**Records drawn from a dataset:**
##########

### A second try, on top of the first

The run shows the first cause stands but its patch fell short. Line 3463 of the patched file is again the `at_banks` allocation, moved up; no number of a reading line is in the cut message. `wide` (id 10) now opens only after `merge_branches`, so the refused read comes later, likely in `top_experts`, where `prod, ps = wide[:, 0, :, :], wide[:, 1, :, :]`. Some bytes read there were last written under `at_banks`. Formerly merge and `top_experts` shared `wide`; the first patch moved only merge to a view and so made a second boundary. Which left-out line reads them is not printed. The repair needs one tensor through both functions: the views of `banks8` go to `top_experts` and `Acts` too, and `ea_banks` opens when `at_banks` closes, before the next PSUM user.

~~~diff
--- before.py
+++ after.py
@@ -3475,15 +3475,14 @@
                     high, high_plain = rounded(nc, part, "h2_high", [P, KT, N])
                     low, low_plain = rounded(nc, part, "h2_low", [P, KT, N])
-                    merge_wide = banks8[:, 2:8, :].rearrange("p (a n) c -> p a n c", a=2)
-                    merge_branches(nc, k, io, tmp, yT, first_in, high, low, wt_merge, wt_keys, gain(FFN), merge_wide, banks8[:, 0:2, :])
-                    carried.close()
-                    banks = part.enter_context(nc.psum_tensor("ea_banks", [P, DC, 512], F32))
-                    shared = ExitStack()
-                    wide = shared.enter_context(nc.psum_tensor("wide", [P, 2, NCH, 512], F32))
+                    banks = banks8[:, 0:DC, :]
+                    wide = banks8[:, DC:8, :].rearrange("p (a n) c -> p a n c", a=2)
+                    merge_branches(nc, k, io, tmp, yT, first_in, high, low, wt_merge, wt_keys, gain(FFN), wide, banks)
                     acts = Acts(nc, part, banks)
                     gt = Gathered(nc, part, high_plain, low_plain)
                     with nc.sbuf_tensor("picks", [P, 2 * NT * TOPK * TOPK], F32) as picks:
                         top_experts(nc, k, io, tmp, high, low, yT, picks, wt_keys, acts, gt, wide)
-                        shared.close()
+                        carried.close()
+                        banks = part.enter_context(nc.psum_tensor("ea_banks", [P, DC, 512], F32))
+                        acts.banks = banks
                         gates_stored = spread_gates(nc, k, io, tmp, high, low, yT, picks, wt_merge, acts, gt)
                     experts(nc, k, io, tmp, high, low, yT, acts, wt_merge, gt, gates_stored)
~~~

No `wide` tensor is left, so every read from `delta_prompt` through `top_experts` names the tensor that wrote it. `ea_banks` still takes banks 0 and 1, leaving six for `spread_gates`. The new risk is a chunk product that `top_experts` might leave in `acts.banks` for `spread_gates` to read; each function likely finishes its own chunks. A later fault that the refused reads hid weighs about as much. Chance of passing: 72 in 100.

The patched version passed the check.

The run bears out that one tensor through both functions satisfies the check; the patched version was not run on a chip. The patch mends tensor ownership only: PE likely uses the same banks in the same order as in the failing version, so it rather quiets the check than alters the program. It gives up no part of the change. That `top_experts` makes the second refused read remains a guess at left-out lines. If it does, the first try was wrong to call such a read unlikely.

##########

**TASK DETAILS:** Every entry must be given again exactly as it reads.

**RESULT OF THIS TASK:**
### A second try, on top of the first

The run shows the first cause stands but its patch fell short. Line 3463 of the patched file is again the `at_banks` allocation, moved up; no number of a reading line is in the cut message. `wide` (id 10) now opens only after `merge_branches`, so the refused read comes later, likely in `top_experts`, where `prod, ps = wide[:, 0, :, :], wide[:, 1, :, :]`. Some bytes read there were last written under `at_banks`. Formerly merge and `top_experts` shared `wide`; the first patch moved only merge to a view and so made a second boundary. Which left-out line reads them is not printed. The repair needs one tensor through both functions: the views of `banks8` go to `top_experts` and `Acts` too, and `ea_banks` opens when `at_banks` closes, before the next PSUM user.

~~~diff
--- before.py
+++ after.py
@@ -3475,15 +3475,14 @@
                     high, high_plain = rounded(nc, part, "h2_high", [P, KT, N])
                     low, low_plain = rounded(nc, part, "h2_low", [P, KT, N])
-                    merge_wide = banks8[:, 2:8, :].rearrange("p (a n) c -> p a n c", a=2)
-                    merge_branches(nc, k, io, tmp, yT, first_in, high, low, wt_merge, wt_keys, gain(FFN), merge_wide, banks8[:, 0:2, :])
-                    carried.close()
-                    banks = part.enter_context(nc.psum_tensor("ea_banks", [P, DC, 512], F32))
-                    shared = ExitStack()
-                    wide = shared.enter_context(nc.psum_tensor("wide", [P, 2, NCH, 512], F32))
+                    banks = banks8[:, 0:DC, :]
+                    wide = banks8[:, DC:8, :].rearrange("p (a n) c -> p a n c", a=2)
+                    merge_branches(nc, k, io, tmp, yT, first_in, high, low, wt_merge, wt_keys, gain(FFN), wide, banks)
                     acts = Acts(nc, part, banks)
                     gt = Gathered(nc, part, high_plain, low_plain)
                     with nc.sbuf_tensor("picks", [P, 2 * NT * TOPK * TOPK], F32) as picks:
                         top_experts(nc, k, io, tmp, high, low, yT, picks, wt_keys, acts, gt, wide)
-                        shared.close()
+                        carried.close()
+                        banks = part.enter_context(nc.psum_tensor("ea_banks", [P, DC, 512], F32))
+                        acts.banks = banks
                         gates_stored = spread_gates(nc, k, io, tmp, high, low, yT, picks, wt_merge, acts, gt)
                     experts(nc, k, io, tmp, high, low, yT, acts, wt_merge, gt, gates_stored)
~~~

No `wide` tensor is left, so every read from `delta_prompt` through `top_experts` names the tensor that wrote it. `ea_banks` still takes banks 0 and 1, leaving six for `spread_gates`. The new risk is a chunk product that `top_experts` might leave in `acts.banks` for `spread_gates` to read; each function likely finishes its own chunks. A later fault that the refused reads hid weighs about as much. Chance of passing: 72 in 100.

The patched version passed the check.

The run bears out that one tensor through both functions satisfies the check; the patched version was not run on a chip. The patch mends tensor ownership only: PE likely uses the same banks in the same order as in the failing version, so it rather quiets the check than alters the program. It gives up no part of the change. That `top_experts` makes the second refused read remains a guess at left-out lines. If it does, the first try was wrong to call such a read unlikely.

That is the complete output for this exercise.